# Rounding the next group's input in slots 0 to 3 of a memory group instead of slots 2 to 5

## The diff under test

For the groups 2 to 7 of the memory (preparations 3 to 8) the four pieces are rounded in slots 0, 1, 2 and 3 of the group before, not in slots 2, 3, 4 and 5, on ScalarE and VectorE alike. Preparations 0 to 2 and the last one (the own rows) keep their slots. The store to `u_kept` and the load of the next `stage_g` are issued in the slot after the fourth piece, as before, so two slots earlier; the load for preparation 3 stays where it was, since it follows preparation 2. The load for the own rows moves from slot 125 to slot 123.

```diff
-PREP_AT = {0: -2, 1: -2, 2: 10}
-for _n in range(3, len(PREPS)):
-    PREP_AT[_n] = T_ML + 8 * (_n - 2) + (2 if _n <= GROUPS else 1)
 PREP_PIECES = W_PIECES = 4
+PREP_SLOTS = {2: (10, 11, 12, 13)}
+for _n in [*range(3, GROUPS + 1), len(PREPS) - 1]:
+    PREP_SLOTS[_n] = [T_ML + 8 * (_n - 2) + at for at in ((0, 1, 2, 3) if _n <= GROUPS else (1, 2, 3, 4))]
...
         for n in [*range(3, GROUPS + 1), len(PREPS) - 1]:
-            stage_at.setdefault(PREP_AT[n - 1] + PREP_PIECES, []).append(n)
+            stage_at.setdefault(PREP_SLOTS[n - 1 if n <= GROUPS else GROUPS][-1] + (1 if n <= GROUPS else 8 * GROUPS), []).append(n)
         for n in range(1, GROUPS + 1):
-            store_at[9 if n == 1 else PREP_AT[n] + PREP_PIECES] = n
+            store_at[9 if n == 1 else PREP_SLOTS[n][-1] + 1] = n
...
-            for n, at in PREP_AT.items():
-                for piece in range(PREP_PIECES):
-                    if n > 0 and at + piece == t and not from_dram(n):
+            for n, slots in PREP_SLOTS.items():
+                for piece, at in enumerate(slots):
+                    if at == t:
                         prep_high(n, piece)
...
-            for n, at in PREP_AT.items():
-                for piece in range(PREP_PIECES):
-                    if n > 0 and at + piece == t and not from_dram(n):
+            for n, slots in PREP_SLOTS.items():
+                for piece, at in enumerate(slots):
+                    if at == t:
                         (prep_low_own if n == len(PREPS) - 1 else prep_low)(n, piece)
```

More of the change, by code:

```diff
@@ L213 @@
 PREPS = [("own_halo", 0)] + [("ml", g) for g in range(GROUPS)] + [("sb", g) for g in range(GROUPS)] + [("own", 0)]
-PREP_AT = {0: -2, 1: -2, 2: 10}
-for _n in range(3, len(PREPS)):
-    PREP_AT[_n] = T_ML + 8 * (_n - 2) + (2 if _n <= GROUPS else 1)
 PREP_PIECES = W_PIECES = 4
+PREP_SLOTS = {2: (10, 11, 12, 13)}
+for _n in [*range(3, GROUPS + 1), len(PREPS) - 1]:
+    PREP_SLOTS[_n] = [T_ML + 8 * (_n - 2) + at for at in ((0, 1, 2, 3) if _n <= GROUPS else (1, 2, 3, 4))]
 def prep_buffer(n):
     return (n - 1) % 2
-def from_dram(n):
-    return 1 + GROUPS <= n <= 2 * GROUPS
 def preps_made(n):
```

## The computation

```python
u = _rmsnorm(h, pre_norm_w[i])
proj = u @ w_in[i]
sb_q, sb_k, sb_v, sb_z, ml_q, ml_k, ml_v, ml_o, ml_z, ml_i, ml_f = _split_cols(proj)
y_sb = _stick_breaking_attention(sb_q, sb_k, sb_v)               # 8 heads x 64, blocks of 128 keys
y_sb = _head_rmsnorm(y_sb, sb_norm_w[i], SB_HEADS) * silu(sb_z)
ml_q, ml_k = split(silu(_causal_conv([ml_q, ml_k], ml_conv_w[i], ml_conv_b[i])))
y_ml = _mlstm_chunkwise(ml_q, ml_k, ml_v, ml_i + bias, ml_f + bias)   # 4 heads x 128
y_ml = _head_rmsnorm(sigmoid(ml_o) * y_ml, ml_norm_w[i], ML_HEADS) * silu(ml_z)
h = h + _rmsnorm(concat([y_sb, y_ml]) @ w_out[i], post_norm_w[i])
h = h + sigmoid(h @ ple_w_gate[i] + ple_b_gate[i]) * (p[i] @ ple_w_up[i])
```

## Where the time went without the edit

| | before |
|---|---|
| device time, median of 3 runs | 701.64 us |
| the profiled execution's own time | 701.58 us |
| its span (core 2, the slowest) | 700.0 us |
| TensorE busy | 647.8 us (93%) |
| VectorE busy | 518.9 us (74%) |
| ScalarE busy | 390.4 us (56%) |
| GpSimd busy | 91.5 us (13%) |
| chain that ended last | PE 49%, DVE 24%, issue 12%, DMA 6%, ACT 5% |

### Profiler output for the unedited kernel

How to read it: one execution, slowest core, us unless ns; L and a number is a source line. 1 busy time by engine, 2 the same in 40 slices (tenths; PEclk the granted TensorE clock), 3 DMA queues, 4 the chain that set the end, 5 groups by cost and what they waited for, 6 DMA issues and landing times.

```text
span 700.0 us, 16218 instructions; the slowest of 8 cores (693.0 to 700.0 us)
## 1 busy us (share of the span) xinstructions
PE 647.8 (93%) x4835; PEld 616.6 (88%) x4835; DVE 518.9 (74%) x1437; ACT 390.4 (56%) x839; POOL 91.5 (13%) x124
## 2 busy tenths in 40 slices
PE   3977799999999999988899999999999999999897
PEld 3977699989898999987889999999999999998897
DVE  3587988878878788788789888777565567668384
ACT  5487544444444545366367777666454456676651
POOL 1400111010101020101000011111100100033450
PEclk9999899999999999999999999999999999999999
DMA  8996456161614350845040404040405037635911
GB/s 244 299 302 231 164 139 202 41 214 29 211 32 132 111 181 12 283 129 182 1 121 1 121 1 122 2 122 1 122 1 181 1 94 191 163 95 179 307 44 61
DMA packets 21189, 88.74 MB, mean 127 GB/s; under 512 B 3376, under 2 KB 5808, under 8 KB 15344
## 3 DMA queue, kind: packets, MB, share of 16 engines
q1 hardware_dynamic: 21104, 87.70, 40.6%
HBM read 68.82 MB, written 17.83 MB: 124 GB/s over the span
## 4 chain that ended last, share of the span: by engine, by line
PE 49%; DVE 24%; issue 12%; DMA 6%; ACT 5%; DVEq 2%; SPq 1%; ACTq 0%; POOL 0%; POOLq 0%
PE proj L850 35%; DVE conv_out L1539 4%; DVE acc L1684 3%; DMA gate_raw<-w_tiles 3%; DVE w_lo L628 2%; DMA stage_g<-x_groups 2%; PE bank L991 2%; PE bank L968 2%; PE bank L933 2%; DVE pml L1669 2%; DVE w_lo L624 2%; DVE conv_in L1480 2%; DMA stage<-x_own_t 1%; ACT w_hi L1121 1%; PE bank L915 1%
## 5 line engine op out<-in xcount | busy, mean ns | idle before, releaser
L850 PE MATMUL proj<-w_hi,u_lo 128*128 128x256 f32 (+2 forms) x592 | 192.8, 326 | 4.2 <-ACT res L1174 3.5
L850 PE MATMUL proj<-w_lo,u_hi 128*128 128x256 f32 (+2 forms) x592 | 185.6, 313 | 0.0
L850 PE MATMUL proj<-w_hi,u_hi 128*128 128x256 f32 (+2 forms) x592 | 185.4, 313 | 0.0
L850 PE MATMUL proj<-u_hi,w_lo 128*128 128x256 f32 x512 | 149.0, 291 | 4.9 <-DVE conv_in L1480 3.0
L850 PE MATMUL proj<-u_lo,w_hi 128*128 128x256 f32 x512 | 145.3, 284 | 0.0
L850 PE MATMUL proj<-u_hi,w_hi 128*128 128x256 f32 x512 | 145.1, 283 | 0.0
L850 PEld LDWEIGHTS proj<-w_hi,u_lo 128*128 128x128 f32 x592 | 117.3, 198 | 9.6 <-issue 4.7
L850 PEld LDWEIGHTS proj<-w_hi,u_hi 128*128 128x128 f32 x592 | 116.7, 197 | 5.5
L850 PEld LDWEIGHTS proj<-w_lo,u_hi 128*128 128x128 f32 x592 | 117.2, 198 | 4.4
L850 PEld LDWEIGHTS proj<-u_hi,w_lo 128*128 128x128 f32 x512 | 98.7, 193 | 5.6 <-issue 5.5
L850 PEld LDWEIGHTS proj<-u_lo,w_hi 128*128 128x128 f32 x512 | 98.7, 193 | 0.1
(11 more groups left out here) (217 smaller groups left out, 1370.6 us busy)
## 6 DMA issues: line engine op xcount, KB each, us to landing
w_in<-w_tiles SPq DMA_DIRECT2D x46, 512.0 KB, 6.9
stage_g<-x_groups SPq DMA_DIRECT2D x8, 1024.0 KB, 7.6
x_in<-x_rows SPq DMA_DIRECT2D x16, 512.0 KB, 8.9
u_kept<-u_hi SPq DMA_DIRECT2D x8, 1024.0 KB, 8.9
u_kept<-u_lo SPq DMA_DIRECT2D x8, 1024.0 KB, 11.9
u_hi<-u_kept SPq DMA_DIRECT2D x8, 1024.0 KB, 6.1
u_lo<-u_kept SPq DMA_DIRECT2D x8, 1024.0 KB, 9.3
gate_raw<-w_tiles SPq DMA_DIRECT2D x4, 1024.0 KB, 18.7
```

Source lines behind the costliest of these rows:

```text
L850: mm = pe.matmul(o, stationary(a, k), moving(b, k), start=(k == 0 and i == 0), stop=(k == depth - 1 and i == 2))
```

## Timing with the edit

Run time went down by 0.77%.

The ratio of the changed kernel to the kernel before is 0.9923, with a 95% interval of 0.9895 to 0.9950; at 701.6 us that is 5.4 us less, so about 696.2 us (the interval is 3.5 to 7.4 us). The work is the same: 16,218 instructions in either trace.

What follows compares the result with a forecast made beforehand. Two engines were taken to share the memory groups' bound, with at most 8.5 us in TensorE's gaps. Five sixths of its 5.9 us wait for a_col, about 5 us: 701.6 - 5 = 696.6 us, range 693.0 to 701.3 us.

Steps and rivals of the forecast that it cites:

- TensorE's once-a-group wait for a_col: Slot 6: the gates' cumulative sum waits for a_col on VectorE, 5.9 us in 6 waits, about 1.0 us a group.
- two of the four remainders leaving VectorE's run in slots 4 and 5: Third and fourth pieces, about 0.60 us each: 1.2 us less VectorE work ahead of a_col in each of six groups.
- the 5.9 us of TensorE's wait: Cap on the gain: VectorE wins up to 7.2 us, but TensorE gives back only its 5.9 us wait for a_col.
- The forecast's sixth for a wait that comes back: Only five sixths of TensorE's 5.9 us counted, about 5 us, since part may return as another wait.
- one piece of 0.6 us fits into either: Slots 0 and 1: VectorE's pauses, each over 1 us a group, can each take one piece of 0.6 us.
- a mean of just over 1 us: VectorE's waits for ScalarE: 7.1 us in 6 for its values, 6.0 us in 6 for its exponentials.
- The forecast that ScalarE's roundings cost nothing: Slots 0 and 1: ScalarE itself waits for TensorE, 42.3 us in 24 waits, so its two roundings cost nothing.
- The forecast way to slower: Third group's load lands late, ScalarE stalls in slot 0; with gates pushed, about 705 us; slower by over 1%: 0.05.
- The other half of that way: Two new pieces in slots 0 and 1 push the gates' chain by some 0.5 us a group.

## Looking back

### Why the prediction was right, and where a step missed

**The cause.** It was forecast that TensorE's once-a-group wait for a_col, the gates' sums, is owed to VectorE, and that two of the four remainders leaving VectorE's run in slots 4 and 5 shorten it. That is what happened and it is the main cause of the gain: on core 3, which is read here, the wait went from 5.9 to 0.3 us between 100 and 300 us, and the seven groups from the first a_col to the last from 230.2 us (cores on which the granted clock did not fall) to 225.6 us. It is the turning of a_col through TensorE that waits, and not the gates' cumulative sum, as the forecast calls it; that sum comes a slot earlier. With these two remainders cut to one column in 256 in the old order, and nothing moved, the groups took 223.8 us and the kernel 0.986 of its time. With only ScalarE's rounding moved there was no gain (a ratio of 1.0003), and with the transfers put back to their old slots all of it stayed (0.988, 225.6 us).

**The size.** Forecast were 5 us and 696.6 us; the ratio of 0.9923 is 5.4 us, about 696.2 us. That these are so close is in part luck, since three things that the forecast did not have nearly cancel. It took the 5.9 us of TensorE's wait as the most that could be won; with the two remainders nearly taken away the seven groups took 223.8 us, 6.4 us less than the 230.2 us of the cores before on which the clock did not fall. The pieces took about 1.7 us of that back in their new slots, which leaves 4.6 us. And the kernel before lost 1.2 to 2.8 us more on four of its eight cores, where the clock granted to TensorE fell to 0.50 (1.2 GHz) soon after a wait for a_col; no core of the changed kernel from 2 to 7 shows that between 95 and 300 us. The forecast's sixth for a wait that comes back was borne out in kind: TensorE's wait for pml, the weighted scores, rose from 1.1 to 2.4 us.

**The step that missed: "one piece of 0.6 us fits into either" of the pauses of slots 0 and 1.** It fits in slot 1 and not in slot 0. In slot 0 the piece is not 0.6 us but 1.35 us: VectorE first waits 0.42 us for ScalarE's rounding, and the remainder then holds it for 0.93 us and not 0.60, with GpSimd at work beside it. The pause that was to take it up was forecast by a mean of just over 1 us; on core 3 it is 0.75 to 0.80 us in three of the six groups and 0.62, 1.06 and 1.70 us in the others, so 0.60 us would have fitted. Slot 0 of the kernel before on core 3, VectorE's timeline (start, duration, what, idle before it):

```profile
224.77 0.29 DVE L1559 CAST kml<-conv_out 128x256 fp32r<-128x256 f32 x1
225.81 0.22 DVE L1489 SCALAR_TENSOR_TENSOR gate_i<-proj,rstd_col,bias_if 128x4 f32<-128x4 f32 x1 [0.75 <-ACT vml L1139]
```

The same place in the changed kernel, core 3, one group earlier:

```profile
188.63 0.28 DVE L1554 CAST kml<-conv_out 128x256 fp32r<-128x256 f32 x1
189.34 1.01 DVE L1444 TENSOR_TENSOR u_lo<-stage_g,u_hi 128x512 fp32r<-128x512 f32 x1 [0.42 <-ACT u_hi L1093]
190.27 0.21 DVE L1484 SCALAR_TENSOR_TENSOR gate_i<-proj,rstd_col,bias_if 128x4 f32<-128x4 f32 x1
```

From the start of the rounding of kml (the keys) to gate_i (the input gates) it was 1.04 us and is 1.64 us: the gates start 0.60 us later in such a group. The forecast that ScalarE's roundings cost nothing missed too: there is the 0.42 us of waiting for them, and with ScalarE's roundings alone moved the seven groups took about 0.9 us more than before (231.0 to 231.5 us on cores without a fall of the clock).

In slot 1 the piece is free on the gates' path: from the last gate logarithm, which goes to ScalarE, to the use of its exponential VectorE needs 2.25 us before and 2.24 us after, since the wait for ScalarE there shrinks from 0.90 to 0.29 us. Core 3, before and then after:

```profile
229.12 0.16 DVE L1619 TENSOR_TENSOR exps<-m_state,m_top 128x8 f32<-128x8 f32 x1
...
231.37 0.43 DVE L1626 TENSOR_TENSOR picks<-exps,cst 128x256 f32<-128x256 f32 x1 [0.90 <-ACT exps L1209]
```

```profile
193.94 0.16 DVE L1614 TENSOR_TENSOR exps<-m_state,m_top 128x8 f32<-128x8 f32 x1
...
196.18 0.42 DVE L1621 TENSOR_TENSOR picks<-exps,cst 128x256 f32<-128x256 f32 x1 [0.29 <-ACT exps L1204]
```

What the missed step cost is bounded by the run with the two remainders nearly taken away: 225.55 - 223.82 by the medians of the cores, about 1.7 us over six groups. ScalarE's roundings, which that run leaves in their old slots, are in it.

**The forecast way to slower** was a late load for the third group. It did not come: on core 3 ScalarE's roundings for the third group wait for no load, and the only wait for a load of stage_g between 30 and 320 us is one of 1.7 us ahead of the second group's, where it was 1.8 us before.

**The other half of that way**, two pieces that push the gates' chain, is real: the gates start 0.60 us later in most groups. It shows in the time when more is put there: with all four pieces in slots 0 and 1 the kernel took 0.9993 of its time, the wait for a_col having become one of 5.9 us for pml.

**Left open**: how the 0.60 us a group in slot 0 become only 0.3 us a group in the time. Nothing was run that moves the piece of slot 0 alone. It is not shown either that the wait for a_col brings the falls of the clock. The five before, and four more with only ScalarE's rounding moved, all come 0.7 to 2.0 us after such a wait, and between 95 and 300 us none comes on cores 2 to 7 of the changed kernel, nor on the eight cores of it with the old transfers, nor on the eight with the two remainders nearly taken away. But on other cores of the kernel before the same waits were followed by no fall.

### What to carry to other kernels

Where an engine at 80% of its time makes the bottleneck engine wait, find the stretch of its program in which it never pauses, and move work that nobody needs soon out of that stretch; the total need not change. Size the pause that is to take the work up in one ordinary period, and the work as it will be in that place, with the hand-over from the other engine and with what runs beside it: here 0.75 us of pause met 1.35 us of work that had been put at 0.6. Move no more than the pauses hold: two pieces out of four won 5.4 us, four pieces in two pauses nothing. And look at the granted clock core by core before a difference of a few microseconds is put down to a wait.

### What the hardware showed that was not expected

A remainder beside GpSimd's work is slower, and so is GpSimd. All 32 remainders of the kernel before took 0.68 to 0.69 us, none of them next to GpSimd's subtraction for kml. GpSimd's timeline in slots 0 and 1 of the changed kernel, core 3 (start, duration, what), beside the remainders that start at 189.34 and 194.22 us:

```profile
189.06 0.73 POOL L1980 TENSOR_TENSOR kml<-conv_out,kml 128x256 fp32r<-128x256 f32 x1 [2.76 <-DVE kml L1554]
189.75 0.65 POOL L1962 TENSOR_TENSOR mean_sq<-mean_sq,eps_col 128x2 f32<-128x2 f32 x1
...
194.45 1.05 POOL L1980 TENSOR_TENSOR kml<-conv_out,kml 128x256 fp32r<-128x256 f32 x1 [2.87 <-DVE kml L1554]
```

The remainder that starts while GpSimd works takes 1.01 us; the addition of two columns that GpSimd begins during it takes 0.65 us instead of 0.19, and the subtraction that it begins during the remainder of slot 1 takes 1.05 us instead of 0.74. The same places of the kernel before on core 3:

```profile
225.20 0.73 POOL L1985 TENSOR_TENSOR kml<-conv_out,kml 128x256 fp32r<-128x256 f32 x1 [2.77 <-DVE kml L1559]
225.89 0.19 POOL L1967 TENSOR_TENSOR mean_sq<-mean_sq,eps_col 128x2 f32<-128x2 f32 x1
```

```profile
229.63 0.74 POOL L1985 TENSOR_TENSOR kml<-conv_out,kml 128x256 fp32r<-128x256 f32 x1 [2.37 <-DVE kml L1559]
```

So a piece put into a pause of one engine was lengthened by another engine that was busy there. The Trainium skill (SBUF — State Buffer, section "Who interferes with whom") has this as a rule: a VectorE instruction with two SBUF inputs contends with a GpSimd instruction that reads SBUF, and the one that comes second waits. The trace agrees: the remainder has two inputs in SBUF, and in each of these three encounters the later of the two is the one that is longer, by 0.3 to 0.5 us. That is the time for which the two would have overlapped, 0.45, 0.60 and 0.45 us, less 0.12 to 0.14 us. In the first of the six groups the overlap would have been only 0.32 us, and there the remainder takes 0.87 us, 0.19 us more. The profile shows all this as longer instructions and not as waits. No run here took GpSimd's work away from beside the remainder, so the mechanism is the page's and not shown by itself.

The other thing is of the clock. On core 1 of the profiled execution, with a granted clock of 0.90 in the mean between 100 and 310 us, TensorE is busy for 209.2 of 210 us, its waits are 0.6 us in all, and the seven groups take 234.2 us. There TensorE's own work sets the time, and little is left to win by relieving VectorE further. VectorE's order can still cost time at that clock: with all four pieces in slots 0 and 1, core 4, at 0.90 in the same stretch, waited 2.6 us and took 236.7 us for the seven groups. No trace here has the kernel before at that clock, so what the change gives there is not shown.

━━━━━━

→ WHAT YOU HAVE TO DO: Scan the listing above. Gather each line that contains the word "picks".

→ ANSWER BOX:
231.37 0.43 DVE L1626 TENSOR_TENSOR picks<-exps,cst 128x256 f32<-128x256 f32 x1 [0.90 <-ACT exps L1209]
196.18 0.42 DVE L1621 TENSOR_TENSOR picks<-exps,cst 128x256 f32<-128x256 f32 x1 [0.29 <-ACT exps L1204]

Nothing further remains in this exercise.